| DATA PROVIDED |
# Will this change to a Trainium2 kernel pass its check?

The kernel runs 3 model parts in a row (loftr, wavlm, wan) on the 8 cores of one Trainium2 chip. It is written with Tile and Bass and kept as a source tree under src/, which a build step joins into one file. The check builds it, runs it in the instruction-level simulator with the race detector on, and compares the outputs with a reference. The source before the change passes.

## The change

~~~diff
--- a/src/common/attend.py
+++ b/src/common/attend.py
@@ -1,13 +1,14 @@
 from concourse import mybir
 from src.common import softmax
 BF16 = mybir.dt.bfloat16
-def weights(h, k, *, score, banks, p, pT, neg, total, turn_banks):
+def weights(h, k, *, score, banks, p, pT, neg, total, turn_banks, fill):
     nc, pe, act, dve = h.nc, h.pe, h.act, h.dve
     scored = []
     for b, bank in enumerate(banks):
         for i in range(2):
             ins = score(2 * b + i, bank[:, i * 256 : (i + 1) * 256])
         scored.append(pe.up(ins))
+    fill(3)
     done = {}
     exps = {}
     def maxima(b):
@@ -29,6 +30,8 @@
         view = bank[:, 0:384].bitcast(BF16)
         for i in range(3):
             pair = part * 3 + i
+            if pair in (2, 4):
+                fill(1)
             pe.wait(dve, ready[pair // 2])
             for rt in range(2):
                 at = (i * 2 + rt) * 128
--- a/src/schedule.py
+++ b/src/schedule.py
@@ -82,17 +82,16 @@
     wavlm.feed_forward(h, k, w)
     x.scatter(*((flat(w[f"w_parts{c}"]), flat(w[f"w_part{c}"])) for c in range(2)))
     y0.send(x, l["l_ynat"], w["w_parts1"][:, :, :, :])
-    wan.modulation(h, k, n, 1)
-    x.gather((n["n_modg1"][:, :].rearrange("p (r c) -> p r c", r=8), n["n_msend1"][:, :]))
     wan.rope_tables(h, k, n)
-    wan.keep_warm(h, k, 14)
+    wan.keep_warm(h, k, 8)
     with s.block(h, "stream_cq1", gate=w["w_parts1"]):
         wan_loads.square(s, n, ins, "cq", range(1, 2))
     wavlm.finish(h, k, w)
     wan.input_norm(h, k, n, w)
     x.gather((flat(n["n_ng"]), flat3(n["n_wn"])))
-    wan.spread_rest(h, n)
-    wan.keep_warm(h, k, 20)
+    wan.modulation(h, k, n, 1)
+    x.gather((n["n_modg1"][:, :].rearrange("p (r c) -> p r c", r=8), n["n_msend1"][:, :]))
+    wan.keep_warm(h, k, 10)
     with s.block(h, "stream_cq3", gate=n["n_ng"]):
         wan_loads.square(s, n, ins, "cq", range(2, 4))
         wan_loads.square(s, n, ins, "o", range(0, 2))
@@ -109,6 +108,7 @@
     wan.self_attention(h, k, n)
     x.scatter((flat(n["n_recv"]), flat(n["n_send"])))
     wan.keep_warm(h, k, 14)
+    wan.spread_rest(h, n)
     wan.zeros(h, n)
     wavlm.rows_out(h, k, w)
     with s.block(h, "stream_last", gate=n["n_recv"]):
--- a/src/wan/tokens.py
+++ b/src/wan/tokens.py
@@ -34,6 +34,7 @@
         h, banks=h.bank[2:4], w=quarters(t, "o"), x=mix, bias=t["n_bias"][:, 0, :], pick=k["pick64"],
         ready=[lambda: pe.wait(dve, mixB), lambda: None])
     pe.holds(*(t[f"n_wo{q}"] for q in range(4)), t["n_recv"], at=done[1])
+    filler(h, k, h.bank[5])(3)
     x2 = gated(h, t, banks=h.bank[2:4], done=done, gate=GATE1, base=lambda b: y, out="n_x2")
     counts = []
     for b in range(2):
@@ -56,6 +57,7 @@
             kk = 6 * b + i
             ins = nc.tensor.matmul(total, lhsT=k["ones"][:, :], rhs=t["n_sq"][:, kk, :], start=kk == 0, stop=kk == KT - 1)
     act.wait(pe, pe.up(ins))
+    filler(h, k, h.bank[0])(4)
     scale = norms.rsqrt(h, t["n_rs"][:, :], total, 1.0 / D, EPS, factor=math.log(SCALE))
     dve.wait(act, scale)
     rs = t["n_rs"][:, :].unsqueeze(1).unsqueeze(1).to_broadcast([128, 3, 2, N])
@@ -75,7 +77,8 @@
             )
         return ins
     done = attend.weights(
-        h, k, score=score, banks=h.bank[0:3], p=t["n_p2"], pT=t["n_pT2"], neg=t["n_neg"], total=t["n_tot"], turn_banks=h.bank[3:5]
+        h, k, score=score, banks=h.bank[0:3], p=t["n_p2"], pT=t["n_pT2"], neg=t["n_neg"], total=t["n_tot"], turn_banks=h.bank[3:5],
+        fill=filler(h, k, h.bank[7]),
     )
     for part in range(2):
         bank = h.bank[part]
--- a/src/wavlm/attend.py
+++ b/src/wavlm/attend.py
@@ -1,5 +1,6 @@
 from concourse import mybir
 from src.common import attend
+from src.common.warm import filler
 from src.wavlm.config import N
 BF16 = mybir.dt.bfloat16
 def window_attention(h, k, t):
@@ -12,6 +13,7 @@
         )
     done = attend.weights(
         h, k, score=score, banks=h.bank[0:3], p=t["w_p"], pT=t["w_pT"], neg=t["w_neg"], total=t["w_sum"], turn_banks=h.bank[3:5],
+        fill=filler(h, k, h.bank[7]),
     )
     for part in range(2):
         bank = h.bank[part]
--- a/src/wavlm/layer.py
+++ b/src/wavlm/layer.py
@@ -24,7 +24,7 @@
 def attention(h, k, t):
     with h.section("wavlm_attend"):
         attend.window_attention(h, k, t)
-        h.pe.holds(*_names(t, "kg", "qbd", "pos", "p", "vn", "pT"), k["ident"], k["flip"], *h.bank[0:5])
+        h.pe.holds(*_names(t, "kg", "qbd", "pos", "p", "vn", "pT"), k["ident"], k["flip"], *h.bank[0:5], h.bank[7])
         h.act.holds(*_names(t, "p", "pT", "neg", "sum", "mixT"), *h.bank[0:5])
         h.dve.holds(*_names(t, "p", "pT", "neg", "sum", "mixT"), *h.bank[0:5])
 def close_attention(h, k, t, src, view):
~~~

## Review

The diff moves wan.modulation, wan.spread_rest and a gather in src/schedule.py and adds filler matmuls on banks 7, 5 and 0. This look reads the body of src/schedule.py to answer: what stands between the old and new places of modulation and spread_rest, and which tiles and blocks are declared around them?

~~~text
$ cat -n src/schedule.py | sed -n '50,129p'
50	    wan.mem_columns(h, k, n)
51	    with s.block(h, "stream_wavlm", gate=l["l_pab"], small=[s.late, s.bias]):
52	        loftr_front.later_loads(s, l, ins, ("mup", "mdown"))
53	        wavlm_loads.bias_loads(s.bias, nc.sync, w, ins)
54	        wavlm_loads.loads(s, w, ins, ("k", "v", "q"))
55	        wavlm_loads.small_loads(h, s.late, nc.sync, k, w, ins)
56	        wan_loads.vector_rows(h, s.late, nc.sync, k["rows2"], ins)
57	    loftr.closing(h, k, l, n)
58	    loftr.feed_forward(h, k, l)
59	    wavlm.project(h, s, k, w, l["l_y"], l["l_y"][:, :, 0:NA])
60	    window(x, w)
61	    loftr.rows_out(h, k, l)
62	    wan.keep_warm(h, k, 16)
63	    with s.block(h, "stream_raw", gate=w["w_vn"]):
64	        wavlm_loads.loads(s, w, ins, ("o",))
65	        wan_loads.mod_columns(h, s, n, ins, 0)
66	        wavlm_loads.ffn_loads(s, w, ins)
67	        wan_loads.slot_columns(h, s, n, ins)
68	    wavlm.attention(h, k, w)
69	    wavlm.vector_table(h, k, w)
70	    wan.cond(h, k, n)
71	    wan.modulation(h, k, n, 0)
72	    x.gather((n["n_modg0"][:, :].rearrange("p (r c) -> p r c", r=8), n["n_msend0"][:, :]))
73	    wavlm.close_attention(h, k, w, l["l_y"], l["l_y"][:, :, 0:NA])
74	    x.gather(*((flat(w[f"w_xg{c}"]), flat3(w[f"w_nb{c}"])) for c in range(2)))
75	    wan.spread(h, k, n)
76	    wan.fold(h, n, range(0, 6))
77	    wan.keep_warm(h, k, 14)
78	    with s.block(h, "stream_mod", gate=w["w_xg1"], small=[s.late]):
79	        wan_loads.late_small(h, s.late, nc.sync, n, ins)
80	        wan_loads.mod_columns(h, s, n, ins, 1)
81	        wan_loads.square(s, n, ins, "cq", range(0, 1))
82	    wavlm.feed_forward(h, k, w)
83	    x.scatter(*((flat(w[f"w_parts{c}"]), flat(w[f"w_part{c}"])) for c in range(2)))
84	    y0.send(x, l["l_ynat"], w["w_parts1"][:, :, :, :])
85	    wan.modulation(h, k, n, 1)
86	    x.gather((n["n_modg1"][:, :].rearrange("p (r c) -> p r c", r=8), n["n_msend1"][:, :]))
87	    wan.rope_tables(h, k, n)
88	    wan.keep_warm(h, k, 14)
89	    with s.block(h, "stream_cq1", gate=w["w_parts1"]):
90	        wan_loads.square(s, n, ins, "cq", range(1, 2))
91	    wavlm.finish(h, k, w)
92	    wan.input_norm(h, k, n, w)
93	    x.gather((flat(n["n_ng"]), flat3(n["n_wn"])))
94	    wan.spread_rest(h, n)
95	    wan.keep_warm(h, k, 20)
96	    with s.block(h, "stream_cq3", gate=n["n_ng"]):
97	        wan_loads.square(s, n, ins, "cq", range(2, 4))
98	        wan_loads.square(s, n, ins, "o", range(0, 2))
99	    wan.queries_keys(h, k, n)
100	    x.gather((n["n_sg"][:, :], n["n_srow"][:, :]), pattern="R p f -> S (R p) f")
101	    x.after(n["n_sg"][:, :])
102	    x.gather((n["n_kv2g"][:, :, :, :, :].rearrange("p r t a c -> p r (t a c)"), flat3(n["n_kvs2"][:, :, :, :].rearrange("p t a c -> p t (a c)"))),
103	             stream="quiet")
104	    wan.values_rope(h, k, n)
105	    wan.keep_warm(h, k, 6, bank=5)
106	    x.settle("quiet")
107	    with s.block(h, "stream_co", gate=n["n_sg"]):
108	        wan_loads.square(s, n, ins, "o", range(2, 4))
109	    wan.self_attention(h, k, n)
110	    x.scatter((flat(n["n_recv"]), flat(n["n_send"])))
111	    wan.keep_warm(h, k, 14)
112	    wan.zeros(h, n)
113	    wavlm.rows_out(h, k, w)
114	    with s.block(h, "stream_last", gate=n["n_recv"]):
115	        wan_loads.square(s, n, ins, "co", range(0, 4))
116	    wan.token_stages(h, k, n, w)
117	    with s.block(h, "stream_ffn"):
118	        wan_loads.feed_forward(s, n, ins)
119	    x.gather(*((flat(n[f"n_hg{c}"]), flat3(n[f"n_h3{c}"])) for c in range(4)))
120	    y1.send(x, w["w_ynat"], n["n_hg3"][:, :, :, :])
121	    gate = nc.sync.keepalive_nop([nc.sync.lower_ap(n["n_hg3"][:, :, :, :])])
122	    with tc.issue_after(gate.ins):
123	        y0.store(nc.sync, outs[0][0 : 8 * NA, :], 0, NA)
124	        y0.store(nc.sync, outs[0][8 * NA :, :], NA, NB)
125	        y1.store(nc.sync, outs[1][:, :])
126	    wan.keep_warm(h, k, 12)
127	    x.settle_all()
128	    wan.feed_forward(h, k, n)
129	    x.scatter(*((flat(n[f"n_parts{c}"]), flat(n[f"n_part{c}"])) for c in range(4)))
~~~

| DIRECTIONS FOR THIS TASK |
Within the material above, copy exactly the lines from the line that holds "nc, pe, act, dve" up to and including the line that holds "-34,6 +34,7 @@".

| RESULT |
     nc, pe, act, dve = h.nc, h.pe, h.act, h.dve
     scored = []
     for b, bank in enumerate(banks):
         for i in range(2):
             ins = score(2 * b + i, bank[:, i * 256 : (i + 1) * 256])
         scored.append(pe.up(ins))
+    fill(3)
     done = {}
     exps = {}
     def maxima(b):
@@ -29,6 +30,8 @@
         view = bank[:, 0:384].bitcast(BF16)
         for i in range(3):
             pair = part * 3 + i
+            if pair in (2, 4):
+                fill(1)
             pe.wait(dve, ready[pair // 2])
             for rt in range(2):
                 at = (i * 2 + rt) * 128
--- a/src/schedule.py
+++ b/src/schedule.py
@@ -82,17 +82,16 @@
     wavlm.feed_forward(h, k, w)
     x.scatter(*((flat(w[f"w_parts{c}"]), flat(w[f"w_part{c}"])) for c in range(2)))
     y0.send(x, l["l_ynat"], w["w_parts1"][:, :, :, :])
-    wan.modulation(h, k, n, 1)
-    x.gather((n["n_modg1"][:, :].rearrange("p (r c) -> p r c", r=8), n["n_msend1"][:, :]))
     wan.rope_tables(h, k, n)
-    wan.keep_warm(h, k, 14)
+    wan.keep_warm(h, k, 8)
     with s.block(h, "stream_cq1", gate=w["w_parts1"]):
         wan_loads.square(s, n, ins, "cq", range(1, 2))
     wavlm.finish(h, k, w)
     wan.input_norm(h, k, n, w)
     x.gather((flat(n["n_ng"]), flat3(n["n_wn"])))
-    wan.spread_rest(h, n)
-    wan.keep_warm(h, k, 20)
+    wan.modulation(h, k, n, 1)
+    x.gather((n["n_modg1"][:, :].rearrange("p (r c) -> p r c", r=8), n["n_msend1"][:, :]))
+    wan.keep_warm(h, k, 10)
     with s.block(h, "stream_cq3", gate=n["n_ng"]):
         wan_loads.square(s, n, ins, "cq", range(2, 4))
         wan_loads.square(s, n, ins, "o", range(0, 2))
@@ -109,6 +108,7 @@
     wan.self_attention(h, k, n)
     x.scatter((flat(n["n_recv"]), flat(n["n_send"])))
     wan.keep_warm(h, k, 14)
+    wan.spread_rest(h, n)
     wan.zeros(h, n)
     wavlm.rows_out(h, k, w)
     with s.block(h, "stream_last", gate=n["n_recv"]):
--- a/src/wan/tokens.py
+++ b/src/wan/tokens.py
@@ -34,6 +34,7 @@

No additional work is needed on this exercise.